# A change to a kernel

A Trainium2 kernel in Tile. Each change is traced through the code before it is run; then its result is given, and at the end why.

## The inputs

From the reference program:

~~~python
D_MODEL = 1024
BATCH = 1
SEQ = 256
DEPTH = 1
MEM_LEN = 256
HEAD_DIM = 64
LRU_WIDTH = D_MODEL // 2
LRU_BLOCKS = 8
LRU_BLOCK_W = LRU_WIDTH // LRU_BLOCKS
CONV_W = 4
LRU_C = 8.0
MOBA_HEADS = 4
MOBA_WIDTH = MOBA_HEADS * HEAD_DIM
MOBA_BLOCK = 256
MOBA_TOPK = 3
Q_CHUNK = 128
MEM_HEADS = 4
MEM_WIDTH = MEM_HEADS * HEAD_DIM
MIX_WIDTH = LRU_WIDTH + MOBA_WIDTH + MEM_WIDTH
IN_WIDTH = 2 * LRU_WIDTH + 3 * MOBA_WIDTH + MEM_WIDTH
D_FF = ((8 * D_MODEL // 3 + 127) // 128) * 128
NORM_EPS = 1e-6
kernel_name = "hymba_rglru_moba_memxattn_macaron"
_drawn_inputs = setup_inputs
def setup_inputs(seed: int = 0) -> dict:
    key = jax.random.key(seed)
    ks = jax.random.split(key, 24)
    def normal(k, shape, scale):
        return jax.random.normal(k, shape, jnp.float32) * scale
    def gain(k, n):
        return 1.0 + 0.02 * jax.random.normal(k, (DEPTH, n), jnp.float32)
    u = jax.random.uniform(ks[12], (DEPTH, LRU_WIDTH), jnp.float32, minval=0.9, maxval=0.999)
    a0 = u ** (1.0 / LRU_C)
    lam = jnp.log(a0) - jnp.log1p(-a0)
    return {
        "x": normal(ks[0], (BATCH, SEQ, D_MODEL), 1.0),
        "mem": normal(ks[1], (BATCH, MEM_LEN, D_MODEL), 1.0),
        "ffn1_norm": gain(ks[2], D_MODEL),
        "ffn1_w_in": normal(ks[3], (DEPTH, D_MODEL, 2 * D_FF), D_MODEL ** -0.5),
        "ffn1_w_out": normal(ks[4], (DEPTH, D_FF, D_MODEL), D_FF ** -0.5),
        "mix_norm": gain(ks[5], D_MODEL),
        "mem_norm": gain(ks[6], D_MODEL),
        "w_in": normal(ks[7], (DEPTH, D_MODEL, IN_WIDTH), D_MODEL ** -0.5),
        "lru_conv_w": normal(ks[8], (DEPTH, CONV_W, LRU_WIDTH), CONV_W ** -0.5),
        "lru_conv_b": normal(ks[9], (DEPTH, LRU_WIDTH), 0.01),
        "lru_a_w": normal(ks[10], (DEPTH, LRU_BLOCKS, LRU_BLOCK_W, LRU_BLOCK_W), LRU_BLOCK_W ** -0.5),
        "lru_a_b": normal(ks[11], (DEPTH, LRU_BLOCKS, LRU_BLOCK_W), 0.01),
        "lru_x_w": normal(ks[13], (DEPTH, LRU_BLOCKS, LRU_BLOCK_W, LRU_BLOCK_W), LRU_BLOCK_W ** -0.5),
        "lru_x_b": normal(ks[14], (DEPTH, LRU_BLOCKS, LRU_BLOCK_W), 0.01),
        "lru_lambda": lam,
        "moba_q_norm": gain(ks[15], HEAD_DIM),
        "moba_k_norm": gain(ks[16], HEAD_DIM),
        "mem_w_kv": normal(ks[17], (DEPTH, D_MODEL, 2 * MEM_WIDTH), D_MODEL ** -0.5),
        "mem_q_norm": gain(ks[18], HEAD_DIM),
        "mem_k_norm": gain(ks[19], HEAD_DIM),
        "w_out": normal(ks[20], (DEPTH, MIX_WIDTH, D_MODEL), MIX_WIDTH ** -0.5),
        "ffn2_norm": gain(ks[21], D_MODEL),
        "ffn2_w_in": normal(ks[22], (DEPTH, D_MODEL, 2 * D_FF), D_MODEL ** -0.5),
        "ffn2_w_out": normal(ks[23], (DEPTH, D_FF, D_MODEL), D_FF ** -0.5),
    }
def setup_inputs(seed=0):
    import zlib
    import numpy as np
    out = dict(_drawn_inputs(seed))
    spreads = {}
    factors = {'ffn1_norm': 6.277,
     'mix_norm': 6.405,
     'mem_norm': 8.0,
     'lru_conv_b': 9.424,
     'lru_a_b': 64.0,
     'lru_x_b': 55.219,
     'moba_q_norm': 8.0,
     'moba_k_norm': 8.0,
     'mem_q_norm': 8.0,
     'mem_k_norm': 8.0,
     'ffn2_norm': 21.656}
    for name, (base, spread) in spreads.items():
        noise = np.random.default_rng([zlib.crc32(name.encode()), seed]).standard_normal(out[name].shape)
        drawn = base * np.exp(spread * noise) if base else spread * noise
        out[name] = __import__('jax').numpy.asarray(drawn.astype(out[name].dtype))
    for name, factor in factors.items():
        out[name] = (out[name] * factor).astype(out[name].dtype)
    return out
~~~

====================

Transcribe the records above exactly, beginning at the line that contains "MOBA_WIDTH = MOBA_HEADS * HEAD_DIM" and ending with the line that contains "return jax.random.normal(k, shape, jnp.float32)", both included, and nothing else.

MOBA_WIDTH = MOBA_HEADS * HEAD_DIM
MOBA_BLOCK = 256
MOBA_TOPK = 3
Q_CHUNK = 128
MEM_HEADS = 4
MEM_WIDTH = MEM_HEADS * HEAD_DIM
MIX_WIDTH = LRU_WIDTH + MOBA_WIDTH + MEM_WIDTH
IN_WIDTH = 2 * LRU_WIDTH + 3 * MOBA_WIDTH + MEM_WIDTH
D_FF = ((8 * D_MODEL // 3 + 127) // 128) * 128
NORM_EPS = 1e-6
kernel_name = "hymba_rglru_moba_memxattn_macaron"
_drawn_inputs = setup_inputs
def setup_inputs(seed: int = 0) -> dict:
    key = jax.random.key(seed)
    ks = jax.random.split(key, 24)
    def normal(k, shape, scale):
        return jax.random.normal(k, shape, jnp.float32) * scale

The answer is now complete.